**Task requirements**:
Filter these entries so that only lines with the word "layer" remain.

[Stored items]
-- Opening Marker --
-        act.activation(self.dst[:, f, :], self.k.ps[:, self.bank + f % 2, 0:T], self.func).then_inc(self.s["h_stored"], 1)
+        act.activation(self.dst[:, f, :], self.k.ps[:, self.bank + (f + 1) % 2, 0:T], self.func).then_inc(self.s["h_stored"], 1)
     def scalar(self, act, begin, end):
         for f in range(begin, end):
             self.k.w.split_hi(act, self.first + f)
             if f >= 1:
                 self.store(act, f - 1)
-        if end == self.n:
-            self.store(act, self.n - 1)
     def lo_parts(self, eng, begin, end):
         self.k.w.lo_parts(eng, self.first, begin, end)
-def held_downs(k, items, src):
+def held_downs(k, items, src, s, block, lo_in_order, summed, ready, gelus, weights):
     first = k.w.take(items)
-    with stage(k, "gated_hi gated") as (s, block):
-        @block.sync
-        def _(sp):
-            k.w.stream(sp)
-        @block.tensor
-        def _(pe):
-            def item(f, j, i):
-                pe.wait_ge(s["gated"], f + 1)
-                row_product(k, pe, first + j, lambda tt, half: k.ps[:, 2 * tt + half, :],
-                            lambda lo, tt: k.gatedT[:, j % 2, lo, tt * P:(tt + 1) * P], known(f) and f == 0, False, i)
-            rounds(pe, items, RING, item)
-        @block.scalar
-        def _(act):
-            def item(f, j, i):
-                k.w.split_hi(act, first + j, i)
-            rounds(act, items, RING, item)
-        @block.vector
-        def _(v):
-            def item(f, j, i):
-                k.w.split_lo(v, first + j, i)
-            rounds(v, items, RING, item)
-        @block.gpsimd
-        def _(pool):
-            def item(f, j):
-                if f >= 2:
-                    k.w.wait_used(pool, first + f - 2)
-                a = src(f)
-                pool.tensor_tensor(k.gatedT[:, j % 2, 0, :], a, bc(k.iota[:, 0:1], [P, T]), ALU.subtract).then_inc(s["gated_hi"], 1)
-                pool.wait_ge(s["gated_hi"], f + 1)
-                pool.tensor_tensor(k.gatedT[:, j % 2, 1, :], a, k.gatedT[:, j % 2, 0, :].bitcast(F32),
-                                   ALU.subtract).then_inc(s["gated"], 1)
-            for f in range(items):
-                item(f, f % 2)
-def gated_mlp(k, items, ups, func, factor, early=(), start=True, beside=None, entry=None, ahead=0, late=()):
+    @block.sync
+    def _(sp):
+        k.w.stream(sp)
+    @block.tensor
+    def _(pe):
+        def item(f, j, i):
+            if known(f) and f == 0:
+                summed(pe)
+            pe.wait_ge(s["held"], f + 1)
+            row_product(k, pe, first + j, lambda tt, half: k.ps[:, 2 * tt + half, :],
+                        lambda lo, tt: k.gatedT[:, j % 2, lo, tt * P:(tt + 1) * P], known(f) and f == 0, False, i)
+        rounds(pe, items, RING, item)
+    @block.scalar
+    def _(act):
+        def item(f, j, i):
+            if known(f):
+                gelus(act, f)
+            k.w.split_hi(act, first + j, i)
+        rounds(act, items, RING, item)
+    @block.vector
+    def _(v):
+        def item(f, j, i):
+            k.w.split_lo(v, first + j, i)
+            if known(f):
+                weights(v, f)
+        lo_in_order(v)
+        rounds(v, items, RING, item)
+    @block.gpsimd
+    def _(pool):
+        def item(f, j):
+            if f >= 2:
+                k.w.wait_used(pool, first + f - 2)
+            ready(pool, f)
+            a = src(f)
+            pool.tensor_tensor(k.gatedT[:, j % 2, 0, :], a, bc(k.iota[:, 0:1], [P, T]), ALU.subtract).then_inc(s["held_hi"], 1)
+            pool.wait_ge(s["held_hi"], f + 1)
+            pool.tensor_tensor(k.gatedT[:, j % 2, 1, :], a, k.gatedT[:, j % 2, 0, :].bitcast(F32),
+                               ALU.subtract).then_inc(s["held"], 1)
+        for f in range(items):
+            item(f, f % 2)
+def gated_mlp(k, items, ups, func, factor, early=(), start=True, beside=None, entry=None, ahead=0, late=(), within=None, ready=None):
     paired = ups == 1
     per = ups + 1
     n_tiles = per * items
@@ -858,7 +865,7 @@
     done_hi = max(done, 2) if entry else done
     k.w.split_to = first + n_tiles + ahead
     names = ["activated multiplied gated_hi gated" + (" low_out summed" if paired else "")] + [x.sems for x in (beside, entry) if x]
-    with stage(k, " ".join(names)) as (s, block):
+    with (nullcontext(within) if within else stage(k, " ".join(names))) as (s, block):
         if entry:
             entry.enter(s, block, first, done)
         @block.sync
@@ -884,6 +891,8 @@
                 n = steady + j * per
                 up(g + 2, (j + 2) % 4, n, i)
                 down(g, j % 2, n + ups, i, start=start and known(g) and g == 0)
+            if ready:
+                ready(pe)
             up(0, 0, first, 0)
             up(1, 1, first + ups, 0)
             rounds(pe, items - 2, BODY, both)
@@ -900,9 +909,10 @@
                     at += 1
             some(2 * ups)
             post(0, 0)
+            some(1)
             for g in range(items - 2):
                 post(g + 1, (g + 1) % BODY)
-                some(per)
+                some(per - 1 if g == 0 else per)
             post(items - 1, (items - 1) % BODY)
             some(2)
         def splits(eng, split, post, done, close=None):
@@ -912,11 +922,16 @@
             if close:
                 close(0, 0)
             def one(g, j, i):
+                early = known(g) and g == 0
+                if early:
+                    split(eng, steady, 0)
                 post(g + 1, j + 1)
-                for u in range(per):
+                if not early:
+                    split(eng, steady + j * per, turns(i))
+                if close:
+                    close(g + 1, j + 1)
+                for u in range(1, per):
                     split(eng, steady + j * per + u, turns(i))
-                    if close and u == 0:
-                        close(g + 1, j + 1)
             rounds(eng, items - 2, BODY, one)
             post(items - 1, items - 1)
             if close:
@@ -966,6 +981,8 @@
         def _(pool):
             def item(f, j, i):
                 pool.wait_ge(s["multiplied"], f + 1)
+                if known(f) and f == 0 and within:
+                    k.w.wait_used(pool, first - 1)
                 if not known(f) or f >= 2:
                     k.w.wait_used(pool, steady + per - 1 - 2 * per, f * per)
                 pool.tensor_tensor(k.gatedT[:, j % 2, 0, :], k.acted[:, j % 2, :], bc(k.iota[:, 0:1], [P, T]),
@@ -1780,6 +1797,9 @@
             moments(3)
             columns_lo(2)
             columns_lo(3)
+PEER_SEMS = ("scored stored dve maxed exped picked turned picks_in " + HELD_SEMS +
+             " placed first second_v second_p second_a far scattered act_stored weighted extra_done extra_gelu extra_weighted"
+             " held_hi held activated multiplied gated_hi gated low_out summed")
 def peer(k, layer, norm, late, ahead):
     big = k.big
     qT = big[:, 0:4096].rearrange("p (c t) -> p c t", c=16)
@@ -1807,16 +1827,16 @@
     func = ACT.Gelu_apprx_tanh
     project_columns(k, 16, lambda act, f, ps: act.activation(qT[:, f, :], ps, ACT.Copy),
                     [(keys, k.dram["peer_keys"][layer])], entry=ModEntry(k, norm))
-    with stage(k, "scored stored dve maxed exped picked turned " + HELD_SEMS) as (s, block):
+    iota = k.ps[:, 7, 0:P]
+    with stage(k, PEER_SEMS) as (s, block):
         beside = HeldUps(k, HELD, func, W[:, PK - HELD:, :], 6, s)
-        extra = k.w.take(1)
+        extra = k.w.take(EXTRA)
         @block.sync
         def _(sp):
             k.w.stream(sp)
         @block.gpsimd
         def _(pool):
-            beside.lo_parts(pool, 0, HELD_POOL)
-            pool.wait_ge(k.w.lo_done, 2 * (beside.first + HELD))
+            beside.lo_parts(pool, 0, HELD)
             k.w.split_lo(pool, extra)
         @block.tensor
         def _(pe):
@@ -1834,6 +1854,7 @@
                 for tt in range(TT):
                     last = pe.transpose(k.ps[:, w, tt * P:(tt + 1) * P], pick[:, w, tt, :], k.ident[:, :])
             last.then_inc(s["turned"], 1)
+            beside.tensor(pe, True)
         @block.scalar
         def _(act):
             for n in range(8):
-- Closing Marker --
**Task solution**:
 def peer(k, layer, norm, late, ahead):
                     [(keys, k.dram["peer_keys"][layer])], entry=ModEntry(k, norm))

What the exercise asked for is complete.